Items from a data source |
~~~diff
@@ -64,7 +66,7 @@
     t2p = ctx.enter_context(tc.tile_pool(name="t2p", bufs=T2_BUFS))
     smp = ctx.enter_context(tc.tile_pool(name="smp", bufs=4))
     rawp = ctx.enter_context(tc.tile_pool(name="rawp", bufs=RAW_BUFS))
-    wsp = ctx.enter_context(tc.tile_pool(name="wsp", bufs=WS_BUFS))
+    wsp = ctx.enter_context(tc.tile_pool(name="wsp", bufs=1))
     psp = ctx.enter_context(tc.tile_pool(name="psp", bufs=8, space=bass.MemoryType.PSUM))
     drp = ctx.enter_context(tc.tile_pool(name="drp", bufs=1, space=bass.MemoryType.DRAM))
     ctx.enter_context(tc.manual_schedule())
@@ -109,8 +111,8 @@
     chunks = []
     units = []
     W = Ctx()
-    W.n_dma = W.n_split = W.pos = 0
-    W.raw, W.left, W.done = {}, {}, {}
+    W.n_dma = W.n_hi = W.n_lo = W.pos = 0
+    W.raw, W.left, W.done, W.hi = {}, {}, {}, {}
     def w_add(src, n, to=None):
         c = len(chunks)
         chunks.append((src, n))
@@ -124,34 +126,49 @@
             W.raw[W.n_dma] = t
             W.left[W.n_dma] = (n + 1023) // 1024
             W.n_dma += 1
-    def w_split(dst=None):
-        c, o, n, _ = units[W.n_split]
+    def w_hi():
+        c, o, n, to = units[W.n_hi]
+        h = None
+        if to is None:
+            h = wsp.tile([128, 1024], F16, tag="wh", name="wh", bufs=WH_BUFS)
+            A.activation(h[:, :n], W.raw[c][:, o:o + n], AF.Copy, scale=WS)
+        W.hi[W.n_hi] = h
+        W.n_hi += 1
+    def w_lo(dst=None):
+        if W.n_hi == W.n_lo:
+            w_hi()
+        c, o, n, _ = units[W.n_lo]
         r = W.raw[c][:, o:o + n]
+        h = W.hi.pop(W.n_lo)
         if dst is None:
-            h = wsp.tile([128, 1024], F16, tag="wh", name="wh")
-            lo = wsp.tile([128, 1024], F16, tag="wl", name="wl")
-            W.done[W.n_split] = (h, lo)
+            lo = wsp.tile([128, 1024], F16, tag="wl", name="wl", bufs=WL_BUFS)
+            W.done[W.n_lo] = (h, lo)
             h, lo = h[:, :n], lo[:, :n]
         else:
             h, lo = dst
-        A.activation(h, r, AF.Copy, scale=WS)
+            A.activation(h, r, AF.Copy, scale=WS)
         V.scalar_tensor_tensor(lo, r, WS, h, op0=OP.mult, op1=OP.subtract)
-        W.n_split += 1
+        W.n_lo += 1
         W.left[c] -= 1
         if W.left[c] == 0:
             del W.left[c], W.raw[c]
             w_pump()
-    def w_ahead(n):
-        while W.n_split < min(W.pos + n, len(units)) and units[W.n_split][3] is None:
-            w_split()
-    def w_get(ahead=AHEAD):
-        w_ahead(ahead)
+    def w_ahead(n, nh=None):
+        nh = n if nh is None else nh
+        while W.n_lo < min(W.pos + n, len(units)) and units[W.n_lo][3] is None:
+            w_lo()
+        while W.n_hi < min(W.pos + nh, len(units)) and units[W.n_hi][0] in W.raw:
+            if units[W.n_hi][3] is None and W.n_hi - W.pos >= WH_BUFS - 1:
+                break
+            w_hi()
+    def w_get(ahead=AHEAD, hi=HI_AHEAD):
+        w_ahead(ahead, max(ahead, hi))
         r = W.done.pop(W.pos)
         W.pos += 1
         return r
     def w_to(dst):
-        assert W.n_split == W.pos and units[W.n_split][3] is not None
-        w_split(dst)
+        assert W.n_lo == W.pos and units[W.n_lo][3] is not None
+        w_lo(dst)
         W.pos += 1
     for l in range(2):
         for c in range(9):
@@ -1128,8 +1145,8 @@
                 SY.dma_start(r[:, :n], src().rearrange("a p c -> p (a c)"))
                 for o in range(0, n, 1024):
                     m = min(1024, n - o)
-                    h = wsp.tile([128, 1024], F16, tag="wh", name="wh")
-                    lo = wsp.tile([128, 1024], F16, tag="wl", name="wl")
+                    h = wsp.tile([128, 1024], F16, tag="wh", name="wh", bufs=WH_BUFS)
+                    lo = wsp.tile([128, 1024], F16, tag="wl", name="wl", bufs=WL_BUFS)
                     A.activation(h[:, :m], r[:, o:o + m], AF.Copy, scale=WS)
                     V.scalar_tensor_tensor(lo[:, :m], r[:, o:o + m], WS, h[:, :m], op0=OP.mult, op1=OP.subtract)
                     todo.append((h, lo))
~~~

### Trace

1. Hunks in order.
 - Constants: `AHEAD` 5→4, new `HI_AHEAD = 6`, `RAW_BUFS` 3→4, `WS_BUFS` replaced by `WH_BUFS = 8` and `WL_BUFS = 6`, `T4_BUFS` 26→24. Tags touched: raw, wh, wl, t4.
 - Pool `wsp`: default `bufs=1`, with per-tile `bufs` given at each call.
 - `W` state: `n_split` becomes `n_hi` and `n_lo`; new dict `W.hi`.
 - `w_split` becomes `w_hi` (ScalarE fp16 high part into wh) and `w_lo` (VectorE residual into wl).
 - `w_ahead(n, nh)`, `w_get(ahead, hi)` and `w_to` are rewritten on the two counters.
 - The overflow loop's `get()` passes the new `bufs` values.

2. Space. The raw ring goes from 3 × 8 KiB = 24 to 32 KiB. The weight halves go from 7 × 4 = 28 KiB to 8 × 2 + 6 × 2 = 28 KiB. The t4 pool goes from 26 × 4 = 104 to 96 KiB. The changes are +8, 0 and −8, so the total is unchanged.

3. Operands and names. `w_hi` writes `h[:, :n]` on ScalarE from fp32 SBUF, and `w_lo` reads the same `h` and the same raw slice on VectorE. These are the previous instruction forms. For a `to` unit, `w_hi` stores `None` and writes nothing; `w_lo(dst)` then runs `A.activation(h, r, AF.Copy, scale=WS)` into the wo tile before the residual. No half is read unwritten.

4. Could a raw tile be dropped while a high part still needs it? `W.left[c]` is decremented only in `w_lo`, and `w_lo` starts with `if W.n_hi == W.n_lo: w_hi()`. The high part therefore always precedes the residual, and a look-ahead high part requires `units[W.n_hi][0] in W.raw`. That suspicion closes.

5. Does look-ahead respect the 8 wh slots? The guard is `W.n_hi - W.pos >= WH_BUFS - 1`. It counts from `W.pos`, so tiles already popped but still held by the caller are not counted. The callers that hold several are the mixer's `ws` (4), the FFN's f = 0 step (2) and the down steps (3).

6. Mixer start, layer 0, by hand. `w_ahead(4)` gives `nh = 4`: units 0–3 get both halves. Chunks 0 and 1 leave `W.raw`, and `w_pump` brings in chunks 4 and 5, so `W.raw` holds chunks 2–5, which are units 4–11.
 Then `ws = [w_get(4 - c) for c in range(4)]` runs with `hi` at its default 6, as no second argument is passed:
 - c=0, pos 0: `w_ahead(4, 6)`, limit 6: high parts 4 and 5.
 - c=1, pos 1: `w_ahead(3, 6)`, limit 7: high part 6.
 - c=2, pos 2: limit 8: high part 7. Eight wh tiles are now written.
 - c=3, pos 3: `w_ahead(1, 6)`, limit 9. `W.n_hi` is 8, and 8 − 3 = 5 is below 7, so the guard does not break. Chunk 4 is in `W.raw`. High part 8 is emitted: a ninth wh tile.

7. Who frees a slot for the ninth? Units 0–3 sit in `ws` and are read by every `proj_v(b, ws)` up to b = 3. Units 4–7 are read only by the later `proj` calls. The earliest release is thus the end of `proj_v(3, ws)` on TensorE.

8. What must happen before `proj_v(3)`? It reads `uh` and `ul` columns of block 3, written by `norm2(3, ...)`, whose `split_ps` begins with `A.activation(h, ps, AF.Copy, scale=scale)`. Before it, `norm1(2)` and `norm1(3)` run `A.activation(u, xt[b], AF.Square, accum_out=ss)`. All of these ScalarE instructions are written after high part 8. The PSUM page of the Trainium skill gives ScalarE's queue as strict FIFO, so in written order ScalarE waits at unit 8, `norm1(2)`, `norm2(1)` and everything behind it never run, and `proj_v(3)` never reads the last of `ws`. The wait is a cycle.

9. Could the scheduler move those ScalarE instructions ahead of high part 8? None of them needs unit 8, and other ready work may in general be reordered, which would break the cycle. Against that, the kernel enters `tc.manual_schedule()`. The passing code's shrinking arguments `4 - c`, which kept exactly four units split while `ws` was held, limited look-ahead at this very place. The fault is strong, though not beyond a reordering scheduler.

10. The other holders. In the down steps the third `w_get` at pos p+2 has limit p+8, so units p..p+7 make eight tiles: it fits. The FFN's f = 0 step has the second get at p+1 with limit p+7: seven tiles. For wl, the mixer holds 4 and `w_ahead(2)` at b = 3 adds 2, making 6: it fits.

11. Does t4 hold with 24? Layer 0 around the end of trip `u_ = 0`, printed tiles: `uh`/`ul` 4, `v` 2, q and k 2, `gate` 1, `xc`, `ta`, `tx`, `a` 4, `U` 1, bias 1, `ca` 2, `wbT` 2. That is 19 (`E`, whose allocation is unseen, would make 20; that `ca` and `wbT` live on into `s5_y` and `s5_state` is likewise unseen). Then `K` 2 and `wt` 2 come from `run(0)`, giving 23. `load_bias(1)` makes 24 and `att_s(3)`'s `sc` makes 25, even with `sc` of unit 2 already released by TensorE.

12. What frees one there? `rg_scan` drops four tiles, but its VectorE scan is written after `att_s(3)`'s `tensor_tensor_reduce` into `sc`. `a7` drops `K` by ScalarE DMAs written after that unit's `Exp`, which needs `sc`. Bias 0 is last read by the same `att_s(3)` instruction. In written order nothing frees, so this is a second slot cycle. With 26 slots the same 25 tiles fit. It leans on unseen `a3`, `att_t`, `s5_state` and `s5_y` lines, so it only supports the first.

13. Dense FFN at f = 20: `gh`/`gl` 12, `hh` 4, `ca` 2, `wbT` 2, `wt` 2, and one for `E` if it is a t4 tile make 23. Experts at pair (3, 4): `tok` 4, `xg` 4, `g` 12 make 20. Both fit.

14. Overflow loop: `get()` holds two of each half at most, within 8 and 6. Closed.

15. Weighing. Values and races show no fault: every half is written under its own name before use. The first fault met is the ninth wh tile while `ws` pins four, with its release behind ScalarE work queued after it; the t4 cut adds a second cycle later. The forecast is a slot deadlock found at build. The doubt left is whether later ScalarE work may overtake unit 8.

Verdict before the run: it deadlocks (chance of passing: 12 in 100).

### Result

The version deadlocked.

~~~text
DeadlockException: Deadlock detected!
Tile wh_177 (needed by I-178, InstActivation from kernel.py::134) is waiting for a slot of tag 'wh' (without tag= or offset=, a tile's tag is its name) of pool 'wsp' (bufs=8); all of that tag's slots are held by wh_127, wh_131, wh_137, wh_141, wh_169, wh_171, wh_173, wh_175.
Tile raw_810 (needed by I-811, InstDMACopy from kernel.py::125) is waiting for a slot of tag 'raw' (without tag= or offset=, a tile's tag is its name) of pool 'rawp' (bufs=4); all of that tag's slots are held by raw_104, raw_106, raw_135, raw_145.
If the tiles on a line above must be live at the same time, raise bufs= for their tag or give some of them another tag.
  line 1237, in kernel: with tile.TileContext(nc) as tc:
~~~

What the task requires |
Could you return exactly the lines above from the line with "DeadlockException: Deadlock detected!" to the line with "Tile wh_177 (needed", both included, and nothing else?

Worked solution |
DeadlockException: Deadlock detected!
Tile wh_177 (needed by I-178, InstActivation from kernel.py::134) is waiting for a slot of tag 'wh' (without tag= or offset=, a tile's tag is its name) of pool 'wsp' (bufs=8); all of that tag's slots are held by wh_127, wh_131, wh_137, wh_141, wh_169, wh_171, wh_173, wh_175.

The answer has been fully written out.